* [Aim of the exercise]: Count the lines below that contain "share". Give only the number.

* [Material supplied]:
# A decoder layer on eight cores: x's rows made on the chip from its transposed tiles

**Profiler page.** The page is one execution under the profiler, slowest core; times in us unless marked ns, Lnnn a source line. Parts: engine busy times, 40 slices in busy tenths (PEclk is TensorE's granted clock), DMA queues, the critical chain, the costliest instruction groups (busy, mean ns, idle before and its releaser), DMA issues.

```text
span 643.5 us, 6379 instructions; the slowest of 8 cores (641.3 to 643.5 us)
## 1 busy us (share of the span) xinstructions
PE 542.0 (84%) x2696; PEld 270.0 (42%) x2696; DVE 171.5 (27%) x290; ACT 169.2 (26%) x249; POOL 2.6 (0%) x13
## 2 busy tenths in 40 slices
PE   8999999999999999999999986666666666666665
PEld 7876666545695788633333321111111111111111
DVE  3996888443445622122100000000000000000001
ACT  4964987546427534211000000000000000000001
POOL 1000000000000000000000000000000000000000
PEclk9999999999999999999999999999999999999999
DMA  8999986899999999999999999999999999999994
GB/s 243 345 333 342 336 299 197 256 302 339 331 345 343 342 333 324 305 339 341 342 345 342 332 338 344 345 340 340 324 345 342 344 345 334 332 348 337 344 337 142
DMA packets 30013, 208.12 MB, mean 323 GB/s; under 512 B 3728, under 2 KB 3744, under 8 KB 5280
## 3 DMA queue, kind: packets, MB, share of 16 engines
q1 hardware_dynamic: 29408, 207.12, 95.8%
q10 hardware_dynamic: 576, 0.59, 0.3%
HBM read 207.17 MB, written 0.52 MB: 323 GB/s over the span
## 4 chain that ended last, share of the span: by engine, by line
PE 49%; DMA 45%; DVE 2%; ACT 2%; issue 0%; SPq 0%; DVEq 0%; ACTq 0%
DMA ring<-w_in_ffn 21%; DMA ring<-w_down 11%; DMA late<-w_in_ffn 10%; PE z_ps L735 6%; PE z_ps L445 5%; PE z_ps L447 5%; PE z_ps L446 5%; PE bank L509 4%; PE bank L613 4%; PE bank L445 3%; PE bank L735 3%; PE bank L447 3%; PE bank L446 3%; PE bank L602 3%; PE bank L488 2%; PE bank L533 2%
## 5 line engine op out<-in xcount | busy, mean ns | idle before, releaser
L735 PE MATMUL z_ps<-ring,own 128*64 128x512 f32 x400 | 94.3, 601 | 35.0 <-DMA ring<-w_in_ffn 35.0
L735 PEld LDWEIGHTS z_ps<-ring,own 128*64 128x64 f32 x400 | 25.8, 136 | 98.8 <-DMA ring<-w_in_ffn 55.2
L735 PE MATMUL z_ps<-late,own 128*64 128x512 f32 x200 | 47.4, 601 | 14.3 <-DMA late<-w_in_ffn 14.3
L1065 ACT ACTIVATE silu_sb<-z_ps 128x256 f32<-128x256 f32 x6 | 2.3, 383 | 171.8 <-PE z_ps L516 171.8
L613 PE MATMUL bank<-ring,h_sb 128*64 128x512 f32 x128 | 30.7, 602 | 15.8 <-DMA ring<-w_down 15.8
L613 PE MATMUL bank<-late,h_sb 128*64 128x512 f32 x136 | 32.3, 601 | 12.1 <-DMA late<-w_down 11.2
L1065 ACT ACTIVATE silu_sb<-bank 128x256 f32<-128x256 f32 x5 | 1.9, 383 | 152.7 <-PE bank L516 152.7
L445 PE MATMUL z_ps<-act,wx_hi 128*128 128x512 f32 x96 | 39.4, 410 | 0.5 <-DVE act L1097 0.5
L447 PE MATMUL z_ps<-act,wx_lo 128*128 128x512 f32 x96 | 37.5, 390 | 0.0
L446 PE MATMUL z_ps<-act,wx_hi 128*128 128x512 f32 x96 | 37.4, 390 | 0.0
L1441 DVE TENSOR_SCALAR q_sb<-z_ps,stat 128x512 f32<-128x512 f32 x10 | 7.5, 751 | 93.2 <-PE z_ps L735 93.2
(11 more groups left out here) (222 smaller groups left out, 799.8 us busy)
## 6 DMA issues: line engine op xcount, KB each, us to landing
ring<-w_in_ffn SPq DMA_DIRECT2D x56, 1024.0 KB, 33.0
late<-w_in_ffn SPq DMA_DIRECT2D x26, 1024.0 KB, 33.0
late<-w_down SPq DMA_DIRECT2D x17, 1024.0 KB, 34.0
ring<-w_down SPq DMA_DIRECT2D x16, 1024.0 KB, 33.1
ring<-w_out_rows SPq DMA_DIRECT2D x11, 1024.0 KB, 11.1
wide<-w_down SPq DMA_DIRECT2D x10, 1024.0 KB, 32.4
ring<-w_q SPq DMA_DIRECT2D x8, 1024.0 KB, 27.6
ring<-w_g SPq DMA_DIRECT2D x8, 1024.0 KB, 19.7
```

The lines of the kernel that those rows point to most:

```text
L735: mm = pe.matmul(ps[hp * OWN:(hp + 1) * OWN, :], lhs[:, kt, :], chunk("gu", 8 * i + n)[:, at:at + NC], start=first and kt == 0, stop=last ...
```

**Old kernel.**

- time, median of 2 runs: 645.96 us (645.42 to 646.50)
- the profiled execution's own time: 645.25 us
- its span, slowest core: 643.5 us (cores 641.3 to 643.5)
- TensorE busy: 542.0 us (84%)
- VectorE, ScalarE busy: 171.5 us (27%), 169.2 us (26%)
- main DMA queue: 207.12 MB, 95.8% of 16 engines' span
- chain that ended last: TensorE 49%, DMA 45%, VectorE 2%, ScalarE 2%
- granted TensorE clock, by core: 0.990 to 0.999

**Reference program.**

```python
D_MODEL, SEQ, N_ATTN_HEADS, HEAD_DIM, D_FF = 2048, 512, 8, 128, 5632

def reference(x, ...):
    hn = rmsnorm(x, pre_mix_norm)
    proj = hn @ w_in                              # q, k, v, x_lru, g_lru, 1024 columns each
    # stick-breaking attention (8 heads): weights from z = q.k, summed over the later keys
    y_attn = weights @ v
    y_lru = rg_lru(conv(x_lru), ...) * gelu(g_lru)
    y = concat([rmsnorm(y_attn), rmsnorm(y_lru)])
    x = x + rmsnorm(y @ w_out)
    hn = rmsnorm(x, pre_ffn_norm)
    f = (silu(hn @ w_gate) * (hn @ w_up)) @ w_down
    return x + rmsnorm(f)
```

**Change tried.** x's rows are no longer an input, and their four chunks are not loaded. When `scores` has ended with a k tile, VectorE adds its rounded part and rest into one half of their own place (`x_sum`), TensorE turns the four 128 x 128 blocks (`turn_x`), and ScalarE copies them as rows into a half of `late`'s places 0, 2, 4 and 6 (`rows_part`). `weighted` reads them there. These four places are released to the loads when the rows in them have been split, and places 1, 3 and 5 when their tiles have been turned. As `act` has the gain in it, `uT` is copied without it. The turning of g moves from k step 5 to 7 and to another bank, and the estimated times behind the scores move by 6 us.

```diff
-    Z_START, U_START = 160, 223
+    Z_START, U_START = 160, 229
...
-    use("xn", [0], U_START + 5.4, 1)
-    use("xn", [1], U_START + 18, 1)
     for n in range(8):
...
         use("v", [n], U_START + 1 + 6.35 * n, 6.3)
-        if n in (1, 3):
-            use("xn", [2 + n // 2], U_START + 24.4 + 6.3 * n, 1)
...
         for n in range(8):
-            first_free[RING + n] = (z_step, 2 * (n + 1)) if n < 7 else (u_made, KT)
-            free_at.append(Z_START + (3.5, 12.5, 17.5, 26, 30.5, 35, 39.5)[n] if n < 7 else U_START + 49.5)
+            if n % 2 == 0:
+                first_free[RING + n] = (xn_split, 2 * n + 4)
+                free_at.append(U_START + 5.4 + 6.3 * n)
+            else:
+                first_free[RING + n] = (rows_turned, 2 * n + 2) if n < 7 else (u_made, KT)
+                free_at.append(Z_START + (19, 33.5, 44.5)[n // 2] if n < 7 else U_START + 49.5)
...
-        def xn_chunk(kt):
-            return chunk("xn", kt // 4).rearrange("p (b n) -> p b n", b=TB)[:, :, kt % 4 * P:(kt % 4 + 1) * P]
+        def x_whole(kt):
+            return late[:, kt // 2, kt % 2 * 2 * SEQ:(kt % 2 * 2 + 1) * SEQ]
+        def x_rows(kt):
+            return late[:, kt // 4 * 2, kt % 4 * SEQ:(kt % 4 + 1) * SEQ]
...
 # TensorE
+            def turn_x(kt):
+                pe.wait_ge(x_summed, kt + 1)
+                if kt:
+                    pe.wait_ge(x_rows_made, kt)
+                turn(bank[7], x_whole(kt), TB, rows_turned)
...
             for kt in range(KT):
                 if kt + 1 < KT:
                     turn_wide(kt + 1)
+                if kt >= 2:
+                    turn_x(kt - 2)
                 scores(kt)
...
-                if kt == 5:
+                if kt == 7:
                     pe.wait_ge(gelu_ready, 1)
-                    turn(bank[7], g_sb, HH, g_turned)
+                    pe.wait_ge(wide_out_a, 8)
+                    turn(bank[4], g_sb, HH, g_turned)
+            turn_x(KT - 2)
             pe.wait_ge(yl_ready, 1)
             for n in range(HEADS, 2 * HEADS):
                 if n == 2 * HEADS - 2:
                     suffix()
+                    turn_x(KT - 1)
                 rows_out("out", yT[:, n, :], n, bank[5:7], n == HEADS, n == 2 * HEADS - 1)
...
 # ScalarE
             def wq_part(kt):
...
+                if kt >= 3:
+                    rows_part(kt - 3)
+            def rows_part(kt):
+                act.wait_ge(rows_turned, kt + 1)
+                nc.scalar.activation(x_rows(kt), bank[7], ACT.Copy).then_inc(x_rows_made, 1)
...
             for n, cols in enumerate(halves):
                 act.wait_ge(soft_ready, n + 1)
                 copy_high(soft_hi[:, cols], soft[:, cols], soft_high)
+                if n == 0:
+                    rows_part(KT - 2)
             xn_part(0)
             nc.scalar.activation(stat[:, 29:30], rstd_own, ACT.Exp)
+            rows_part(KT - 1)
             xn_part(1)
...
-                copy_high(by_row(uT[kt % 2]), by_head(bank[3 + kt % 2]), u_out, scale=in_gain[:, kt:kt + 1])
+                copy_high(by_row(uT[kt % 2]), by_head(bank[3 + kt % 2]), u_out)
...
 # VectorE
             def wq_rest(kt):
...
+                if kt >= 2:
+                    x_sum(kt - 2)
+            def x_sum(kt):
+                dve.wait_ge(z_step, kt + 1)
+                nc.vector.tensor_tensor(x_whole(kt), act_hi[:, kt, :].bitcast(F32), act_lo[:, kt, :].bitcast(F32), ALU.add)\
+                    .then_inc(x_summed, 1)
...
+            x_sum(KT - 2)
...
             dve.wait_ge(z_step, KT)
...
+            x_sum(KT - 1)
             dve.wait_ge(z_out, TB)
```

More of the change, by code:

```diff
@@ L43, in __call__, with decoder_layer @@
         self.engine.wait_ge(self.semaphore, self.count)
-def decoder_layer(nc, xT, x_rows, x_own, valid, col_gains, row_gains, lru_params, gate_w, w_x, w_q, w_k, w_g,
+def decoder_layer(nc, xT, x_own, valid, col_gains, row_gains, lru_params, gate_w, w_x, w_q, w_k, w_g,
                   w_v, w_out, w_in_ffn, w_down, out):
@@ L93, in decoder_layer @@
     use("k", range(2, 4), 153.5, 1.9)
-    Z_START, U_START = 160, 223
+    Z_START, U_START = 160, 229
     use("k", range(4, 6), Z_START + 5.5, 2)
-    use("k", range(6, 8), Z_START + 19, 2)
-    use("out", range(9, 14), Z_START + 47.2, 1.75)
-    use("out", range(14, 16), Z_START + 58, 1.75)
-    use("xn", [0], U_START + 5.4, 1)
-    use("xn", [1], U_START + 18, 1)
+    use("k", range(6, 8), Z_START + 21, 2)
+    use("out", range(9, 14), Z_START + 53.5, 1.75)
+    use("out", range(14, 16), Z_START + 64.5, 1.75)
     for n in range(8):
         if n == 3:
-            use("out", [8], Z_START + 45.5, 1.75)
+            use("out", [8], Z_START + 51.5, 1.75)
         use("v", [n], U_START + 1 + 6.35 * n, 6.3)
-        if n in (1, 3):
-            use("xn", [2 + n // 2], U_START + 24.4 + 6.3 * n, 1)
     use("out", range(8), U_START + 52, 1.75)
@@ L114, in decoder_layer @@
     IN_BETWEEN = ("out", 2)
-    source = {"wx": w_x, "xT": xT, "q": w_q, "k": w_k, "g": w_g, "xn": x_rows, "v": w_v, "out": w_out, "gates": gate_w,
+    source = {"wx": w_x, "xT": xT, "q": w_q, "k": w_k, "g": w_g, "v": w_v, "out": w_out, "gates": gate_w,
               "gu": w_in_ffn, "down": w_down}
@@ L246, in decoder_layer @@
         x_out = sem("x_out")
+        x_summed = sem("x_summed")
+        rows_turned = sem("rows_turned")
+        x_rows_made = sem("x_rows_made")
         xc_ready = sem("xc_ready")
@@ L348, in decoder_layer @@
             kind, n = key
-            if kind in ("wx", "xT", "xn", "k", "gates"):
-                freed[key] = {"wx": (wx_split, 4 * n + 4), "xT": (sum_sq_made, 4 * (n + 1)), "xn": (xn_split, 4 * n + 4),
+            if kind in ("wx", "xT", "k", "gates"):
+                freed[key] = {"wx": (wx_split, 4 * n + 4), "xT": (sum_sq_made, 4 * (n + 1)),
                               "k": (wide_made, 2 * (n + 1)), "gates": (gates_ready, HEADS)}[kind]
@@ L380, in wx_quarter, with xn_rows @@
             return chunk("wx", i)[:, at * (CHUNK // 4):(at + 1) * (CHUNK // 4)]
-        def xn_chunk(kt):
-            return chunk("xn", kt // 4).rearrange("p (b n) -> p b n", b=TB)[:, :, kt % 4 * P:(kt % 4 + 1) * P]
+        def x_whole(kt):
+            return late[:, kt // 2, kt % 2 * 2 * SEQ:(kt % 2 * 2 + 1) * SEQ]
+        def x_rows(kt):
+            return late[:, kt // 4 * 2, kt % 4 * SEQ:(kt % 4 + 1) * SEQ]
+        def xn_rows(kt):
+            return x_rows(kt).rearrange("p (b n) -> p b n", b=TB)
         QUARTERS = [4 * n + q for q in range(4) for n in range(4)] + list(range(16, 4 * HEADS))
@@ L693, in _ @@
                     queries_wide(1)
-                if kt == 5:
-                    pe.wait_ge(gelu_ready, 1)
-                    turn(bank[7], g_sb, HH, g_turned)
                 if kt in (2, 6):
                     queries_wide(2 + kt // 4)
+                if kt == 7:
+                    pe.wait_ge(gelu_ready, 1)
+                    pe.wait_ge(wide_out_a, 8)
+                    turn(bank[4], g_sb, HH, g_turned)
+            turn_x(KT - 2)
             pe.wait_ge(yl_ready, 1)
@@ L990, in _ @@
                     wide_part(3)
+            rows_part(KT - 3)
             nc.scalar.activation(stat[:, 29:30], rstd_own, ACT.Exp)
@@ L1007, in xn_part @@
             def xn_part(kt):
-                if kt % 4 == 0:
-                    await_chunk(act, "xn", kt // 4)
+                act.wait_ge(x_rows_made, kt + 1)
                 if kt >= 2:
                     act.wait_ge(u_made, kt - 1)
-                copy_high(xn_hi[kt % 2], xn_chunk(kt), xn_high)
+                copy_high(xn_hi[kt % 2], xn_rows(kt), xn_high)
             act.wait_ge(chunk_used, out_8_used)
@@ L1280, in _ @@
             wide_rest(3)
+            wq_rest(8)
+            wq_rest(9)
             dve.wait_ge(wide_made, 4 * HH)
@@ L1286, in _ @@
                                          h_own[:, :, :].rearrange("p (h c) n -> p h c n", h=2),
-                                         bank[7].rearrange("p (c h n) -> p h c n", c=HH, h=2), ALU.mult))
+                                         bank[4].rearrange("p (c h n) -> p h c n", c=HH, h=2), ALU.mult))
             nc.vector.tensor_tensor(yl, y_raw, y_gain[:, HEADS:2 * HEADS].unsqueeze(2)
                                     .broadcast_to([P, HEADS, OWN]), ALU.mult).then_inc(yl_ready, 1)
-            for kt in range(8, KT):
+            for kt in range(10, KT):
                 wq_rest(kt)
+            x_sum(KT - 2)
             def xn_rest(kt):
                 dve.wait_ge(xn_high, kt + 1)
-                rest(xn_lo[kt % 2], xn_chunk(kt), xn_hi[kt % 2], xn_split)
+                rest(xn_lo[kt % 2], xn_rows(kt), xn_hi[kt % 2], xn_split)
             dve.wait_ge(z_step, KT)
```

* [Response below]: 3